PROMPT —
Wherever a line in the records below contains "last", copy that line.

[[ GIVEN RECORDS, beginning ]]

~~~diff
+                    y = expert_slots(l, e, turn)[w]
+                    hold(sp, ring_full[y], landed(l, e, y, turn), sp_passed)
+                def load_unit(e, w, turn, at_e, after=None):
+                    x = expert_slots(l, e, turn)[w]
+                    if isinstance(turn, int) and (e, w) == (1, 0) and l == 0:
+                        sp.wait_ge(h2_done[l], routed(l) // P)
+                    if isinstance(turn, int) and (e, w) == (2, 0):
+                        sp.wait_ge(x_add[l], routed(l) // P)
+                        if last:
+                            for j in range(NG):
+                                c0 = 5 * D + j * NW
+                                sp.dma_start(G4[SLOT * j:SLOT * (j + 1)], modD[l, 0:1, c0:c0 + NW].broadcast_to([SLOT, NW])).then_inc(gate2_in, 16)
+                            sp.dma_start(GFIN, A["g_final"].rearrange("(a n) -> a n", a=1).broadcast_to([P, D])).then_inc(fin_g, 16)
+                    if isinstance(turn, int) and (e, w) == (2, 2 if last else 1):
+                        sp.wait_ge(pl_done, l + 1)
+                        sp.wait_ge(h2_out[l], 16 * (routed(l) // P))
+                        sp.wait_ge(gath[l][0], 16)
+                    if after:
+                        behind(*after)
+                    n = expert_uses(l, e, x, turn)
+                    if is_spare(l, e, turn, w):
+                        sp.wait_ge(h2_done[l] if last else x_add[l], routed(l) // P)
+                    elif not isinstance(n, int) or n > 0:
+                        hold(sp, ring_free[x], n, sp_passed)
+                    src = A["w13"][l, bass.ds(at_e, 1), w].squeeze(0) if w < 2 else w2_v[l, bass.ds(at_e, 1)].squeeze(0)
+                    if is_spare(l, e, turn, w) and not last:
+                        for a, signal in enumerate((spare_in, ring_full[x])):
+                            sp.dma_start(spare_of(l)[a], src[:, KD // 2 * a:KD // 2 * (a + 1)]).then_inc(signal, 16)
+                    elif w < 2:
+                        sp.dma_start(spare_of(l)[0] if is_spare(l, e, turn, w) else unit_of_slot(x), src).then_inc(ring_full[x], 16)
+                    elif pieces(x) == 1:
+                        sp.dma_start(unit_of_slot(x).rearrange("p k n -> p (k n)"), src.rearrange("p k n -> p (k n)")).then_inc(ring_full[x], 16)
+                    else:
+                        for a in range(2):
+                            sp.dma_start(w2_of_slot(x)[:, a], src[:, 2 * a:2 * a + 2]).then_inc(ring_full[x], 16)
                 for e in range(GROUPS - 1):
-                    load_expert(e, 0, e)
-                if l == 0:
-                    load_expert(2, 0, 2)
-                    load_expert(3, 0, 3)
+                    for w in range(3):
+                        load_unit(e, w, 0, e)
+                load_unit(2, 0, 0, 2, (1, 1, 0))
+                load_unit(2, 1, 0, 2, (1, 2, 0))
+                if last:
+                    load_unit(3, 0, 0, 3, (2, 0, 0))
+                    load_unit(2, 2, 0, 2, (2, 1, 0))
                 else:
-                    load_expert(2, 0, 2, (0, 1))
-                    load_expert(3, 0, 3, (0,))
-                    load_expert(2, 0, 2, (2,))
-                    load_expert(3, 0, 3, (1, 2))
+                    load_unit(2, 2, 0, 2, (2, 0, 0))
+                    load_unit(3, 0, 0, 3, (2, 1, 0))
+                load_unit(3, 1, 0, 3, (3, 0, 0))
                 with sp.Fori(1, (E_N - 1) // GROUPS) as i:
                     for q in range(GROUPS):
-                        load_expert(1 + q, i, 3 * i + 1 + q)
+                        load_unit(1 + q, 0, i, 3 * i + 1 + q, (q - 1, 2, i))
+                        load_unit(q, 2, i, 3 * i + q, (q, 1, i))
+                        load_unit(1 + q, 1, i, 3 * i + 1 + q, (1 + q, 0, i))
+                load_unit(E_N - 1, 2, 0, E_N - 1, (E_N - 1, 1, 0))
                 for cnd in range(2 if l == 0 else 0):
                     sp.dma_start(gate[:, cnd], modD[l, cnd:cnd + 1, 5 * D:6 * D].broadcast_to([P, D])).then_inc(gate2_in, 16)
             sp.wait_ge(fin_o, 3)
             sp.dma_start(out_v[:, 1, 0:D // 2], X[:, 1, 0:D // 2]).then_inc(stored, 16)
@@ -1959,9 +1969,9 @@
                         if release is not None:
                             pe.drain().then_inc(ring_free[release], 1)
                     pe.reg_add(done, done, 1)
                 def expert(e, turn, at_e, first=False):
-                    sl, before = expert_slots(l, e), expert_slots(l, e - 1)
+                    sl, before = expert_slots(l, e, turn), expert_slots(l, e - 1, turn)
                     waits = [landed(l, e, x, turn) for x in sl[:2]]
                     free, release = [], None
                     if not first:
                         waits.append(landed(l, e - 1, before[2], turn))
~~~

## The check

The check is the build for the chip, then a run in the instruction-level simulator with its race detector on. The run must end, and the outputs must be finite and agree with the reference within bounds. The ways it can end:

[[ GIVEN RECORDS, end ]]

RESULT BELOW —
+                        if last:
+                    if isinstance(turn, int) and (e, w) == (2, 2 if last else 1):
+                        sp.wait_ge(h2_done[l] if last else x_add[l], routed(l) // P)
+                    if is_spare(l, e, turn, w) and not last:
+                if last:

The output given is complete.